[WHAT IS BEING ASKED]
Within the records below, reproduce without change the lines from the line that has "- earlier weights" through the line that has "- the last store", and only those.

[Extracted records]
<<<<

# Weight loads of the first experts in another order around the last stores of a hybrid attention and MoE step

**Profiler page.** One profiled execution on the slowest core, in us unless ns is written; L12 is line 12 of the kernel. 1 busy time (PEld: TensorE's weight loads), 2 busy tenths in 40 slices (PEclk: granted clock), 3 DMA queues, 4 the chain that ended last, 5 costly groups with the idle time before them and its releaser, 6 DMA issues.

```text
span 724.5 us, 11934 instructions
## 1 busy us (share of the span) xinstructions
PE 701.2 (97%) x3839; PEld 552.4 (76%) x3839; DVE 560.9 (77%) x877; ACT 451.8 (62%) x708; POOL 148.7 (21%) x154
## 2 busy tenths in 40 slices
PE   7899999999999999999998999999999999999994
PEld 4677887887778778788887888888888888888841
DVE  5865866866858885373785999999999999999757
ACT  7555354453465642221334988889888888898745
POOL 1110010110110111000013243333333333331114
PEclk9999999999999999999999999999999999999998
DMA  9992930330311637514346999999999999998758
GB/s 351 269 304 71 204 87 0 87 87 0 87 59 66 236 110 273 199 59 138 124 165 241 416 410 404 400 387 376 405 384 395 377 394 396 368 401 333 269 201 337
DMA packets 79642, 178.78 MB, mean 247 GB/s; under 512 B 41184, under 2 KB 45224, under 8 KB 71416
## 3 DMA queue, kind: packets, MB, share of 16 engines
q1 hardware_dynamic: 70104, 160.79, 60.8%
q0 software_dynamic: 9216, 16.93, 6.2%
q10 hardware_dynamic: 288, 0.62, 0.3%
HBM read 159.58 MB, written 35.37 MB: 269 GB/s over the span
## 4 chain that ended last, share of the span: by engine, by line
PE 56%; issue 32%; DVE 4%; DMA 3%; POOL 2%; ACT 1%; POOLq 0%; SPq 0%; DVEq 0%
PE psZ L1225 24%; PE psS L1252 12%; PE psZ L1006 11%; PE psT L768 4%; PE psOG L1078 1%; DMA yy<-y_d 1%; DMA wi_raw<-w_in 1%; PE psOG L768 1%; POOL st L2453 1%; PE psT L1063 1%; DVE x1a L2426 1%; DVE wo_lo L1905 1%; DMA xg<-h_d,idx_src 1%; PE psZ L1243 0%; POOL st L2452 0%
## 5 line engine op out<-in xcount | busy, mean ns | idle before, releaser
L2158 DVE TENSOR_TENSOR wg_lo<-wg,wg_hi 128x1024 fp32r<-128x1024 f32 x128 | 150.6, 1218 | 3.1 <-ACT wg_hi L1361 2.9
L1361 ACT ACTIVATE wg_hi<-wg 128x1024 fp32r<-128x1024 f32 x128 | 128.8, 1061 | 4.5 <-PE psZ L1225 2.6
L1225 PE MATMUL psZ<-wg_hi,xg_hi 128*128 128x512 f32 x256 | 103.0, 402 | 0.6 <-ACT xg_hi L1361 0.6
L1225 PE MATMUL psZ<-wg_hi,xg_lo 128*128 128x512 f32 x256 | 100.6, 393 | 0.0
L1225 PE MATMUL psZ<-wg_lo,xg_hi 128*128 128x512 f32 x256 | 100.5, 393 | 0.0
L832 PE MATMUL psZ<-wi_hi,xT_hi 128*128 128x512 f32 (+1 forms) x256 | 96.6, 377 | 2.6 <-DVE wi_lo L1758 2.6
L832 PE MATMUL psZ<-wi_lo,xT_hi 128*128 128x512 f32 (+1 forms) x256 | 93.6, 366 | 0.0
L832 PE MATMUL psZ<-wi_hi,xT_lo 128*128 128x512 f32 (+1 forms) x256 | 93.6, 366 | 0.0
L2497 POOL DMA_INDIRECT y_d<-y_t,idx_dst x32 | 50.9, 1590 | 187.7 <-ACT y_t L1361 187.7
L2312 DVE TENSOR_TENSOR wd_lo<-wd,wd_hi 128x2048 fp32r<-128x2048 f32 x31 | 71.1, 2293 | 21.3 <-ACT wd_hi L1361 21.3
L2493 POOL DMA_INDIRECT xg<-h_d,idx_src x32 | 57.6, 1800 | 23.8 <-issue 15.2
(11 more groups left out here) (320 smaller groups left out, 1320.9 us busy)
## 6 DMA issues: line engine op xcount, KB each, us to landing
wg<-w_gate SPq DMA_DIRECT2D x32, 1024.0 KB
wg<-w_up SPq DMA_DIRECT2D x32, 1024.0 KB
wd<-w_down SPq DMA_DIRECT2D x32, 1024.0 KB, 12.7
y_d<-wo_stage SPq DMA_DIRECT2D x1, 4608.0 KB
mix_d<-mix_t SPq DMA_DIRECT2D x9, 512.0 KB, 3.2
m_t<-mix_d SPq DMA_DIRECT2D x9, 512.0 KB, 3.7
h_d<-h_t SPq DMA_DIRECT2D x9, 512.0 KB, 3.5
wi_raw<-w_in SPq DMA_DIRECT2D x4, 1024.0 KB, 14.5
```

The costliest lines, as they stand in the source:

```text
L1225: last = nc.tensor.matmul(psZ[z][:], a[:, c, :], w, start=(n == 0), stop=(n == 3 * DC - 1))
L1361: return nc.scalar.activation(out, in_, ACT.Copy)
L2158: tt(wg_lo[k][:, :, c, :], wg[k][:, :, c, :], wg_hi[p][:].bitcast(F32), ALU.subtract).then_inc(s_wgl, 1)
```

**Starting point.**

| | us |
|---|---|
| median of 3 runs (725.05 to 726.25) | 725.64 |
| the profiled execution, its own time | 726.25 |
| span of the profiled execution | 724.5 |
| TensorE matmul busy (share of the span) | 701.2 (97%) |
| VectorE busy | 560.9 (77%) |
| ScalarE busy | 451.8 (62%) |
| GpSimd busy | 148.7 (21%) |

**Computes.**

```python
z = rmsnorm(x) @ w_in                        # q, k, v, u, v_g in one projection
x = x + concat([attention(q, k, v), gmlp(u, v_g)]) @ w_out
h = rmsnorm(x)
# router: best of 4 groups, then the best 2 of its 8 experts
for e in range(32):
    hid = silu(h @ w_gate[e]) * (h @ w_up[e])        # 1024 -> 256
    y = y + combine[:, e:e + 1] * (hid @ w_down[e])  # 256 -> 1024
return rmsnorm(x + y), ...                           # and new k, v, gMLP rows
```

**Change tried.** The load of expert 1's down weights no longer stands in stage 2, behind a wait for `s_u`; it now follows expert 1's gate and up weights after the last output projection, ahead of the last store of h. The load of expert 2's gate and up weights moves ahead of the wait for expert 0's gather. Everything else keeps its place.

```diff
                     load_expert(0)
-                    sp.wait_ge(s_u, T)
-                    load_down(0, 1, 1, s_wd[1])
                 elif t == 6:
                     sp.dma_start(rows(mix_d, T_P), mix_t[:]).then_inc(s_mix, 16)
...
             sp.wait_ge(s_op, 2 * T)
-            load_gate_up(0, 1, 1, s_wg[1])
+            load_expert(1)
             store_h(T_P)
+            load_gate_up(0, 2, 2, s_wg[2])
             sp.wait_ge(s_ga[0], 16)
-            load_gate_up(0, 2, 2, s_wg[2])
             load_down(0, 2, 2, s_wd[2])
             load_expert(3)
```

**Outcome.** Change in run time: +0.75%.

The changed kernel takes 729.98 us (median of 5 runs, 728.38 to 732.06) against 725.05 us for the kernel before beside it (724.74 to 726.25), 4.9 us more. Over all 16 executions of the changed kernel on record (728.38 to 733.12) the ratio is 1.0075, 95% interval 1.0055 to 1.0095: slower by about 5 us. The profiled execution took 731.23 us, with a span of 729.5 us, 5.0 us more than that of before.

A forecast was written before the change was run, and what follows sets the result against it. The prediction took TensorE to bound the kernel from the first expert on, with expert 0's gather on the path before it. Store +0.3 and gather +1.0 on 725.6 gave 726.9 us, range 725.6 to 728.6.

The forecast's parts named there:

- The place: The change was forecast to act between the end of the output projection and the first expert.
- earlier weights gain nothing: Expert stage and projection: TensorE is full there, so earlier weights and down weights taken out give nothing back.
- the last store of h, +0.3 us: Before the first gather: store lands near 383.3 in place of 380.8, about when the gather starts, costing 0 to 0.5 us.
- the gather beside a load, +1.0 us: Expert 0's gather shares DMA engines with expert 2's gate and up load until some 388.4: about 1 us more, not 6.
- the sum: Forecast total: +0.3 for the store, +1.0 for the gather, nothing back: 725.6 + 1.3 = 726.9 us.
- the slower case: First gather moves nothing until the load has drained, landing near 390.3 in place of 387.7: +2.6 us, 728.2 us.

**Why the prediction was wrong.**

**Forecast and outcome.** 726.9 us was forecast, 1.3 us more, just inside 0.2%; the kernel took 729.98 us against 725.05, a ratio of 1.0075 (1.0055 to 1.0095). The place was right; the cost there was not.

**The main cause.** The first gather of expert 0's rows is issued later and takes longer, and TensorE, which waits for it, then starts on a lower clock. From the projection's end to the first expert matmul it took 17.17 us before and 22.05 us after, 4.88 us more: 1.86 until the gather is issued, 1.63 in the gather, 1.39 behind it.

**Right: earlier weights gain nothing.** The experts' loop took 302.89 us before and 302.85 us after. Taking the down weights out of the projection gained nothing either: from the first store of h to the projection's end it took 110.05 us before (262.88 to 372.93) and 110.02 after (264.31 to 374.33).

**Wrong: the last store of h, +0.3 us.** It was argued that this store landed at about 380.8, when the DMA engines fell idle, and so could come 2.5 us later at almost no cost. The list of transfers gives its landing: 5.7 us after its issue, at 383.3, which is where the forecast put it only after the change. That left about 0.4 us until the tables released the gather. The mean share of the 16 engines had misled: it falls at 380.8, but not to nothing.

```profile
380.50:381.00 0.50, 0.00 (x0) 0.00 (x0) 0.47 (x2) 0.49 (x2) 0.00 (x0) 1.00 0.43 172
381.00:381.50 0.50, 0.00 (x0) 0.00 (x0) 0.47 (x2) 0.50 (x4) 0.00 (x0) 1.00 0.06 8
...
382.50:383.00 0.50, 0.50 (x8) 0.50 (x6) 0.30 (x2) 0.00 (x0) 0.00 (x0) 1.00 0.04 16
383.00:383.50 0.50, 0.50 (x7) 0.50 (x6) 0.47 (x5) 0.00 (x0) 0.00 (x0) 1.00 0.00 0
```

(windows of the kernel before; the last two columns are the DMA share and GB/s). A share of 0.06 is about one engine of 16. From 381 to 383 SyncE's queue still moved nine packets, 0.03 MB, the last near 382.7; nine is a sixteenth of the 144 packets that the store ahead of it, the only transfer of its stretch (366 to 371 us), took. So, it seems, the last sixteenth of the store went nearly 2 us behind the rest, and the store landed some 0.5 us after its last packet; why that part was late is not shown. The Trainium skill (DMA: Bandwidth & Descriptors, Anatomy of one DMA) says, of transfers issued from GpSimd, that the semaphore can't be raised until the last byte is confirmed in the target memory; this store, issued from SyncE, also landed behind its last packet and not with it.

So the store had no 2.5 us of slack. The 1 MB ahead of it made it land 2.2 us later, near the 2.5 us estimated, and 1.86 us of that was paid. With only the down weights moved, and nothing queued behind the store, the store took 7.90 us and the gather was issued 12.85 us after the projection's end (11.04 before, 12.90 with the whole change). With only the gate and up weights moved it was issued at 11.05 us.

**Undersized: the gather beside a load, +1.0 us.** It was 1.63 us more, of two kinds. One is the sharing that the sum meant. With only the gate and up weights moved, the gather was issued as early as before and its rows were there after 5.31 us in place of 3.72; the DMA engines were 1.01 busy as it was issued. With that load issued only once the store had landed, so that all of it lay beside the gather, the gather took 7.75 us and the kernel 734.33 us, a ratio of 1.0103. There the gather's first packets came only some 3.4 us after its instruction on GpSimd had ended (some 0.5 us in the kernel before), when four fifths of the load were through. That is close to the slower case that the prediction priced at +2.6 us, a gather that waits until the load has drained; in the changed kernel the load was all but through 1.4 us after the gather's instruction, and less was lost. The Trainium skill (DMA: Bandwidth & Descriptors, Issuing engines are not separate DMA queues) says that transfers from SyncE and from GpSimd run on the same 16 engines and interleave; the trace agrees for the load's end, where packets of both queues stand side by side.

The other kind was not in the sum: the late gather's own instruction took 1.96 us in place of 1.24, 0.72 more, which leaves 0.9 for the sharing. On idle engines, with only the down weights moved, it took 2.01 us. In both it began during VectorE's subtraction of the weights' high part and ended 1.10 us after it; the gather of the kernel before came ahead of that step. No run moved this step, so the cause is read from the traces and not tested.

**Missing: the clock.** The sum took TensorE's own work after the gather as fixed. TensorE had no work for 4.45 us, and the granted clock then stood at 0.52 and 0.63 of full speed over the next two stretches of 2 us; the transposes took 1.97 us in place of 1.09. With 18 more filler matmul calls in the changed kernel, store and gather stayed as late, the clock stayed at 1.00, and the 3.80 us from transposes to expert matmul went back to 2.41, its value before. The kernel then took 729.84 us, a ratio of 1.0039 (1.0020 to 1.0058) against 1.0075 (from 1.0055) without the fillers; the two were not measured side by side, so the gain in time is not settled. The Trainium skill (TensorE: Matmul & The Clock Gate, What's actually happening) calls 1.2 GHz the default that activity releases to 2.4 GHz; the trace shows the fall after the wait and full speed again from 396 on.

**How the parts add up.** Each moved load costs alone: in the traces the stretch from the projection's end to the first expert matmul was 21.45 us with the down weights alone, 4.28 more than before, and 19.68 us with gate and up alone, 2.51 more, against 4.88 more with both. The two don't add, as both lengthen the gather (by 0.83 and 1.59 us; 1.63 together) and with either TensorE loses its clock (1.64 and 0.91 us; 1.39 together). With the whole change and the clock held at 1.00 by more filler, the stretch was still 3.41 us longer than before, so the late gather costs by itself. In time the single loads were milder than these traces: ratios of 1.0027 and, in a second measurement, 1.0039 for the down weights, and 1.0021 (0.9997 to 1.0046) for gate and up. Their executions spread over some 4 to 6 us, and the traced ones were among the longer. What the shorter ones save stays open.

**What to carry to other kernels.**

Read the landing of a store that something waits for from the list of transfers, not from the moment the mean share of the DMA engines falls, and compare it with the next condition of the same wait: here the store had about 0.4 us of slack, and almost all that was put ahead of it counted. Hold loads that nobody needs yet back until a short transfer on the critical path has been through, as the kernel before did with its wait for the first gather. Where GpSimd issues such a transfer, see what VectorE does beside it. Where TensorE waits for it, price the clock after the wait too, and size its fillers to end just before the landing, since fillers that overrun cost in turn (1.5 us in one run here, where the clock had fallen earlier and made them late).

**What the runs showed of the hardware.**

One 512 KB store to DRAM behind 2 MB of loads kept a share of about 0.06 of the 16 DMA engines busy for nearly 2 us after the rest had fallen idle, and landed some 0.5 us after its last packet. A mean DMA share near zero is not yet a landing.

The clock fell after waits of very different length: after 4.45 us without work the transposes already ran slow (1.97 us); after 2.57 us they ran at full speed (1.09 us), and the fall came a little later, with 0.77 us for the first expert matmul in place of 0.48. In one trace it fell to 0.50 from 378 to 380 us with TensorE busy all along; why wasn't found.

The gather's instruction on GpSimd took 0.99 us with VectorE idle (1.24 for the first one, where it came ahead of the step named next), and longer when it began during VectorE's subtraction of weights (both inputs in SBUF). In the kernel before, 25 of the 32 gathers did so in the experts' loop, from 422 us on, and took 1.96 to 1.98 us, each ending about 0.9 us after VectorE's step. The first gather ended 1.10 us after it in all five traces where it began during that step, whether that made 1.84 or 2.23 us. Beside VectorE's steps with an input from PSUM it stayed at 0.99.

>>>>

[RESULT]
- earlier weights gain nothing: Expert stage and projection: TensorE is full there, so earlier weights and down weights taken out give nothing back.
- the last store of h, +0.3 us: Before the first gather: store lands near 383.3 in place of 380.8, about when the gather starts, costing 0 to 0.5 us.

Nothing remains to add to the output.